TASK BRIEF: Filter the entries below down to the lines that hold "False".

··· PROVIDED RECORDS ···

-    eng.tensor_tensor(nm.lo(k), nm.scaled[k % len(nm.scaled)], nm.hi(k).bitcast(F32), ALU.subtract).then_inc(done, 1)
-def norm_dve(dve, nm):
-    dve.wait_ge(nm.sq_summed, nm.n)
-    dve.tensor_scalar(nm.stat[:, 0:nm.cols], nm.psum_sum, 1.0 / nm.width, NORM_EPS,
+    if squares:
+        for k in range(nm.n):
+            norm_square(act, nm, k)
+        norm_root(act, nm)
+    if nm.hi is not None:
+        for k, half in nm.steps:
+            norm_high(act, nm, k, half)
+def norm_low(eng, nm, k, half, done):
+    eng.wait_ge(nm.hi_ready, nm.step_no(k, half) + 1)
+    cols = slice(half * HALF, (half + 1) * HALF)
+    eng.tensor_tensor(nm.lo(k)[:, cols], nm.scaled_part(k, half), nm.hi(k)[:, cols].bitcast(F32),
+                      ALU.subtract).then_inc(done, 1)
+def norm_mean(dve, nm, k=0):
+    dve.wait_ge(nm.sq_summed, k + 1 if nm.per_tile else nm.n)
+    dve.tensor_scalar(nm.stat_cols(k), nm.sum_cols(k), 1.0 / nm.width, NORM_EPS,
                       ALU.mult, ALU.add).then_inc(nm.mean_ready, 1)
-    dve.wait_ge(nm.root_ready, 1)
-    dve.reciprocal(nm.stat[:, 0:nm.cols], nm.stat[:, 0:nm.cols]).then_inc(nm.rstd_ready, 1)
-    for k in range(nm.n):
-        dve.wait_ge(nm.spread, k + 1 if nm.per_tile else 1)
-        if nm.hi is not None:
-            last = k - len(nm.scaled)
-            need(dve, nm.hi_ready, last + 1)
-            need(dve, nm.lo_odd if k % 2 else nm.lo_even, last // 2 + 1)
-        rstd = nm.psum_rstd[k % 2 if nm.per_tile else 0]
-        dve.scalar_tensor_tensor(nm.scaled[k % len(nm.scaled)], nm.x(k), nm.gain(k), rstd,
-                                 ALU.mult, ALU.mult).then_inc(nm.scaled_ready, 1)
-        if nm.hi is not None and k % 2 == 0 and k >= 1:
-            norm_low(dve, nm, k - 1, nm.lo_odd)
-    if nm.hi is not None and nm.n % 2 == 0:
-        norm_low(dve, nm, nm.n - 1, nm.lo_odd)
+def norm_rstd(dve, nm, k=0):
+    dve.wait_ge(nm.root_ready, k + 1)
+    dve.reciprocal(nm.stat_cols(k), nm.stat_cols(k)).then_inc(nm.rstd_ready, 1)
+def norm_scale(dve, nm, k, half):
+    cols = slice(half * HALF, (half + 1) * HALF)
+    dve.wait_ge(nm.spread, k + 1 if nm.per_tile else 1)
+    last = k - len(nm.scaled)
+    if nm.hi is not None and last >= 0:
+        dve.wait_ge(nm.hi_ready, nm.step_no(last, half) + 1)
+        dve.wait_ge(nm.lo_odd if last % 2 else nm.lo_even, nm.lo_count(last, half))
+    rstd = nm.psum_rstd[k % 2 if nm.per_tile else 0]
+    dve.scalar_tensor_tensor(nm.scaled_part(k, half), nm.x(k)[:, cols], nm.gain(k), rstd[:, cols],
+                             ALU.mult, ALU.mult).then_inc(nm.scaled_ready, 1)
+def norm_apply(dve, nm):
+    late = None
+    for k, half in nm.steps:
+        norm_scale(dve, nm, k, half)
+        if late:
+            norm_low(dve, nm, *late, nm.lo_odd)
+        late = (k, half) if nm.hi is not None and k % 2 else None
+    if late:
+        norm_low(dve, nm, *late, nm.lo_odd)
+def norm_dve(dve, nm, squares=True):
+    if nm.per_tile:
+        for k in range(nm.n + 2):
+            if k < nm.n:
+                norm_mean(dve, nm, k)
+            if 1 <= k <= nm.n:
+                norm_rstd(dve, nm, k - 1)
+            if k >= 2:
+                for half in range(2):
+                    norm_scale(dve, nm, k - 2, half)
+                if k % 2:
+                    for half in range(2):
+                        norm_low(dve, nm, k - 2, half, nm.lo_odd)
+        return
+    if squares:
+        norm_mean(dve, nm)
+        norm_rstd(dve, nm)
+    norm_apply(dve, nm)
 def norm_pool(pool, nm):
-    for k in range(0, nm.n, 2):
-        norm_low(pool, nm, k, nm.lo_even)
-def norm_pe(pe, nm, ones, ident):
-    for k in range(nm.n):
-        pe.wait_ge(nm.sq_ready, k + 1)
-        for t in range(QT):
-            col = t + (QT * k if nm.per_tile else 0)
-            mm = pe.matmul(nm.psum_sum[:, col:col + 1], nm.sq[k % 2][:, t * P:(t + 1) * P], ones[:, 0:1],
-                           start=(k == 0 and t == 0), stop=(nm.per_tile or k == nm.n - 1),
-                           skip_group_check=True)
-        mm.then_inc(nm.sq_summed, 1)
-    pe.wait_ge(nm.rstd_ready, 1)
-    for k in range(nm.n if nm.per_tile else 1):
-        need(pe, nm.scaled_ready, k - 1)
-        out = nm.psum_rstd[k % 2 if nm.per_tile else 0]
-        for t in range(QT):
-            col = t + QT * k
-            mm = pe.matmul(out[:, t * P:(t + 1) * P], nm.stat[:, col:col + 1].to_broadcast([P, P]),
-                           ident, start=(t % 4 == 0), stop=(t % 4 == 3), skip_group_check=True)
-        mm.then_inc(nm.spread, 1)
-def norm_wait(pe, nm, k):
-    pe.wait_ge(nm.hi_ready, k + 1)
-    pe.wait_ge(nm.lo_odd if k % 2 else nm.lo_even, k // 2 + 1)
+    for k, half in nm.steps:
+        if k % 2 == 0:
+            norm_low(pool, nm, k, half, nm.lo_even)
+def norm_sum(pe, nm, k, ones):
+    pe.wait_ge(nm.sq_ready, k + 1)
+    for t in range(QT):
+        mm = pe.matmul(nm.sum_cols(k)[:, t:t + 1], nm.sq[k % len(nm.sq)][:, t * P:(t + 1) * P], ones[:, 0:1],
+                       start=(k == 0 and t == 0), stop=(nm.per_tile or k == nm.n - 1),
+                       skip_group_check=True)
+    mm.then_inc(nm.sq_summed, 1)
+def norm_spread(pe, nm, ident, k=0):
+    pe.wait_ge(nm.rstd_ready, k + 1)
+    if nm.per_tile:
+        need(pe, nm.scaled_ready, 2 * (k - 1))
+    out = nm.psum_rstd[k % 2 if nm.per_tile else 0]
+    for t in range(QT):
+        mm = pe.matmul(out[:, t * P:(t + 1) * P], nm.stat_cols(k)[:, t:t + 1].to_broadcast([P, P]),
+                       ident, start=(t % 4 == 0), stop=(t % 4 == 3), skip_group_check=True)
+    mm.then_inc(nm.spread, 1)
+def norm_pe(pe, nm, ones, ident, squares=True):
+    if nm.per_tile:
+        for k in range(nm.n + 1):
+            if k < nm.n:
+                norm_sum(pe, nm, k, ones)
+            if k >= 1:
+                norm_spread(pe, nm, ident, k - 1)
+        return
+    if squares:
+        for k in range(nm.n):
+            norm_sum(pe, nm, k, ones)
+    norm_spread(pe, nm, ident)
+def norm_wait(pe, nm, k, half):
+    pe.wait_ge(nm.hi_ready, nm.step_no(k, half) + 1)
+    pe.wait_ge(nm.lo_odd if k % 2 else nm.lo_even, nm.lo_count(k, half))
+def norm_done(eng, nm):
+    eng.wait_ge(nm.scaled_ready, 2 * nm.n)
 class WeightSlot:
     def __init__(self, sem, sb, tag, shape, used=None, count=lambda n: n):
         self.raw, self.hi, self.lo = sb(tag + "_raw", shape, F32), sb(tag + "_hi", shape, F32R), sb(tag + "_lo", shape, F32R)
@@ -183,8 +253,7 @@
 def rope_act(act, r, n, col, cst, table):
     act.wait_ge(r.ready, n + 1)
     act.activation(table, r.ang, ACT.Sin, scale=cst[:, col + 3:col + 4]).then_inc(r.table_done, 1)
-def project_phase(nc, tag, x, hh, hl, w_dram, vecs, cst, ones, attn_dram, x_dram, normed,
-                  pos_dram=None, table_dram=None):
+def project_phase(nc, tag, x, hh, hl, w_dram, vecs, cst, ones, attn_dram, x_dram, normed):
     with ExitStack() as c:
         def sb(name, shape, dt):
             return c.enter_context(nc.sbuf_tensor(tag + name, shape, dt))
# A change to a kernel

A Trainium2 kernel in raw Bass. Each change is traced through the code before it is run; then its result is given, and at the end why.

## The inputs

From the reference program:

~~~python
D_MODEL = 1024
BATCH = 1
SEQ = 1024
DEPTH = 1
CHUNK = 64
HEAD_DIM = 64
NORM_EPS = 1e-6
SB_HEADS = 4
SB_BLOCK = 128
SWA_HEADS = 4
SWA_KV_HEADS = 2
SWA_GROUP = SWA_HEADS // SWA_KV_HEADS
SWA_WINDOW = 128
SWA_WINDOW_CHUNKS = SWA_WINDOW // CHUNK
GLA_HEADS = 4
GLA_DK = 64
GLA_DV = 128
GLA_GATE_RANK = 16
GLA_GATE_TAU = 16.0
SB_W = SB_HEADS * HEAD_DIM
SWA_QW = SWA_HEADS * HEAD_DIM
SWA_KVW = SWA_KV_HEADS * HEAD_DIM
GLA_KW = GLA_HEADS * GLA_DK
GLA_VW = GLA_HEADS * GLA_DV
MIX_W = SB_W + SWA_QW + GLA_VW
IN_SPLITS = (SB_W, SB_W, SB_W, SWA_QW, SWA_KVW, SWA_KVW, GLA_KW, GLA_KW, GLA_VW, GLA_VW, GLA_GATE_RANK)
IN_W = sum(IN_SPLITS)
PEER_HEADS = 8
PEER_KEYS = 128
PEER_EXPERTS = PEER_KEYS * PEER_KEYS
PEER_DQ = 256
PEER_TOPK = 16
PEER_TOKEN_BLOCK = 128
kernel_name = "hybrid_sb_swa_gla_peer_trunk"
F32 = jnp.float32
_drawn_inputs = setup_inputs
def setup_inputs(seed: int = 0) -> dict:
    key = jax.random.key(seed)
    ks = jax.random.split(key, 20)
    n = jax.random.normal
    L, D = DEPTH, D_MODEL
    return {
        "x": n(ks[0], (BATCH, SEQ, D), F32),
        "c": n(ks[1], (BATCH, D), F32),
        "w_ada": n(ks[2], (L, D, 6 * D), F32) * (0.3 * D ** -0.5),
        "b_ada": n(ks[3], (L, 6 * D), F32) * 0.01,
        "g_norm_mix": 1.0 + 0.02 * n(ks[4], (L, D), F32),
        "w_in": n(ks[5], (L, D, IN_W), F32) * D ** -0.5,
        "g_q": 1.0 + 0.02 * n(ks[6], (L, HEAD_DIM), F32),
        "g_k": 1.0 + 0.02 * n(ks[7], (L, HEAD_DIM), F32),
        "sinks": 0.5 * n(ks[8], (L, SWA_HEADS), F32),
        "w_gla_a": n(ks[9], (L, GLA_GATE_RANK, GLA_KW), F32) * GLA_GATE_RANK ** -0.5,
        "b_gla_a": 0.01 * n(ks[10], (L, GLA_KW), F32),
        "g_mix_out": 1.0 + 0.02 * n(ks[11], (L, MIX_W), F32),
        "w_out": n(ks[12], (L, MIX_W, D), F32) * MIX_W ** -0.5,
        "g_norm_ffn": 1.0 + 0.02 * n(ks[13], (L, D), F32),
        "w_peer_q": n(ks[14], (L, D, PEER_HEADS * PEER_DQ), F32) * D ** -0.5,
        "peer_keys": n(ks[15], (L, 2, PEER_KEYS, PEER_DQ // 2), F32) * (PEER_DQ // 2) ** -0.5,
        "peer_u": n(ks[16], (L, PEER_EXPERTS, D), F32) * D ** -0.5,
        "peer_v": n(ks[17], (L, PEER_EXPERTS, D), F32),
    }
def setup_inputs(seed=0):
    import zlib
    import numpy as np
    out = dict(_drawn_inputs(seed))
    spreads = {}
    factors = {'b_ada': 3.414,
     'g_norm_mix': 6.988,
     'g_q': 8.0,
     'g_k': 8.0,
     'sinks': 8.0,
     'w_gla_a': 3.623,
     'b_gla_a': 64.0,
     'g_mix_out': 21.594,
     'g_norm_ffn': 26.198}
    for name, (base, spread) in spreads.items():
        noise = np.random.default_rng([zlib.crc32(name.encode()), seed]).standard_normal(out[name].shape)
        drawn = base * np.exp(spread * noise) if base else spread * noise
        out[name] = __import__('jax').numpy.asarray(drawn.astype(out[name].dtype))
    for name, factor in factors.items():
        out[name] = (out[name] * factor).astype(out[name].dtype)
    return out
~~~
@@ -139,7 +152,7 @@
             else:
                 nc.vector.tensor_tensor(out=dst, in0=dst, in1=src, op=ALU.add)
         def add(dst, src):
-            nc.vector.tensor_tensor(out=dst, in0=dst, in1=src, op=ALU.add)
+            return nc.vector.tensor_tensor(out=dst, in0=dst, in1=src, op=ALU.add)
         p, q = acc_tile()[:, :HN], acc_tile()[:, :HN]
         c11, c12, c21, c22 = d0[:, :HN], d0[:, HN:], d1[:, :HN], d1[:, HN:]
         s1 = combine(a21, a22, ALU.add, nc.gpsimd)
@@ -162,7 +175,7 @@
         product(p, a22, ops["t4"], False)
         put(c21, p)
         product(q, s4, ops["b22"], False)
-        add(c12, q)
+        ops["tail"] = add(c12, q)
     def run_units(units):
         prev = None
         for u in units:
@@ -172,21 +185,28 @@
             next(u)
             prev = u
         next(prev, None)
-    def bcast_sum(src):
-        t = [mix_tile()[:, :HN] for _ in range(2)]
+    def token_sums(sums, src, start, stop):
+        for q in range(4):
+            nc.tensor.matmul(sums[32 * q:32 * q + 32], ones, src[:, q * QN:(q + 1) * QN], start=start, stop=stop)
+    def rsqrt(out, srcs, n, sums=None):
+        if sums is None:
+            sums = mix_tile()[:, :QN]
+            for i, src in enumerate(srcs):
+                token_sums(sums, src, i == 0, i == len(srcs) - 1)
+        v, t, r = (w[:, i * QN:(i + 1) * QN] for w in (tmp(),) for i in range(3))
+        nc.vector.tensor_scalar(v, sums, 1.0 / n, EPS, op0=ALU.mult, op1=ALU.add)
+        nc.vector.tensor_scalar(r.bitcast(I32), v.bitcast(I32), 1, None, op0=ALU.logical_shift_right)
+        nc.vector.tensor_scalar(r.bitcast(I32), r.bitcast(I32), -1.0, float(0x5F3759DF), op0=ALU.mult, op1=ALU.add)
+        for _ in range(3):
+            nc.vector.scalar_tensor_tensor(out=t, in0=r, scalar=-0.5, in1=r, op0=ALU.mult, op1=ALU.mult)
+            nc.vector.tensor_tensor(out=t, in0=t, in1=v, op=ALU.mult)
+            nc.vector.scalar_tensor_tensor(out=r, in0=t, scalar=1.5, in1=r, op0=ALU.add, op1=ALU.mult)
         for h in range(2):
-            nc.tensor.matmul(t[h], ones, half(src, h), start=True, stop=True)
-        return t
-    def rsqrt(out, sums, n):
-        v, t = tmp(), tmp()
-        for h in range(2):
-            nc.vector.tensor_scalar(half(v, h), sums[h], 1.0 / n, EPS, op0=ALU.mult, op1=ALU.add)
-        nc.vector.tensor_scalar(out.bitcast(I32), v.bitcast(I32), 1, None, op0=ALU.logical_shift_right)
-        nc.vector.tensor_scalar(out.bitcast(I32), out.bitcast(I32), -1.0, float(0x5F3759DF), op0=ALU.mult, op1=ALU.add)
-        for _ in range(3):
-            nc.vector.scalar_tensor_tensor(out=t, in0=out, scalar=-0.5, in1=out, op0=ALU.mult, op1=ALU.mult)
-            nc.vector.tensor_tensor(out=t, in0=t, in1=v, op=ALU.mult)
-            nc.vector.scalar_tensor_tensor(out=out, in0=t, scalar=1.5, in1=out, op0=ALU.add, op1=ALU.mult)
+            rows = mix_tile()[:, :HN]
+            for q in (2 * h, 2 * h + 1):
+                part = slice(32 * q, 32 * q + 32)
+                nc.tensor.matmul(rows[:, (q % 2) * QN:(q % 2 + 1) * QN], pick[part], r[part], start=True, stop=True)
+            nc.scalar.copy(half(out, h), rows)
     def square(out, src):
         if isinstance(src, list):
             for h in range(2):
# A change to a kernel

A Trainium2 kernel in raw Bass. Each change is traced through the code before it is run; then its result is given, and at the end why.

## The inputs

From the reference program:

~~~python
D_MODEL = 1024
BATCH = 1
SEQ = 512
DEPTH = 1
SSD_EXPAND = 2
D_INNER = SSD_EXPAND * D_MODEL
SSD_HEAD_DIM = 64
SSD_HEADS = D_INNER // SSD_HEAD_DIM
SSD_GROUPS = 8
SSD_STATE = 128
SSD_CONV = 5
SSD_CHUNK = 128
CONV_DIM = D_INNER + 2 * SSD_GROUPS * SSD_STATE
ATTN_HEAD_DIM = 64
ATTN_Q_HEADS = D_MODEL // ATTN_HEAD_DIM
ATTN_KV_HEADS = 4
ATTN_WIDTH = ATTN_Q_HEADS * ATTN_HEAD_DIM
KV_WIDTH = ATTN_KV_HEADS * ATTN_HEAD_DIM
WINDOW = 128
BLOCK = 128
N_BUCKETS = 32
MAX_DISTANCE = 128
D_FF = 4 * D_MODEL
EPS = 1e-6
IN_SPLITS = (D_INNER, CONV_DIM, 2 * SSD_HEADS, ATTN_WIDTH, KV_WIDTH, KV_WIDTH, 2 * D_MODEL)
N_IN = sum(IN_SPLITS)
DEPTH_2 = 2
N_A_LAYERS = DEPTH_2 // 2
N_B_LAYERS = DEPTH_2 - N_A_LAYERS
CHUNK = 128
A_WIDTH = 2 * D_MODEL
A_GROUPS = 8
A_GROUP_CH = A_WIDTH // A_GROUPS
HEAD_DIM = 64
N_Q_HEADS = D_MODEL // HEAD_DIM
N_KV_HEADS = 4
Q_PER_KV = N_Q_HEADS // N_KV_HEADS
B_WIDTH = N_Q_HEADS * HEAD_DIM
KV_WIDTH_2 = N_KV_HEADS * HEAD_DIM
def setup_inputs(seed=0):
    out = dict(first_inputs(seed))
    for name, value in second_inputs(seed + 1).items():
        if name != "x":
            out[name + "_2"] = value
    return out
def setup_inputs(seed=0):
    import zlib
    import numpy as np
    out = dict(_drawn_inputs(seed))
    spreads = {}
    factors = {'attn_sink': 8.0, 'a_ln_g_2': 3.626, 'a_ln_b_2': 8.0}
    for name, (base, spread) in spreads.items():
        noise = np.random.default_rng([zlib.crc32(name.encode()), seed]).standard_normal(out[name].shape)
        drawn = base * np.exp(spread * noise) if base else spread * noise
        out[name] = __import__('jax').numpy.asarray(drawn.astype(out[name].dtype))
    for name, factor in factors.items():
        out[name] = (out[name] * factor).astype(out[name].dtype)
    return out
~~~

···

YOUR RESPONSE:
         product(p, a22, ops["t4"], False)
         product(q, s4, ops["b22"], False)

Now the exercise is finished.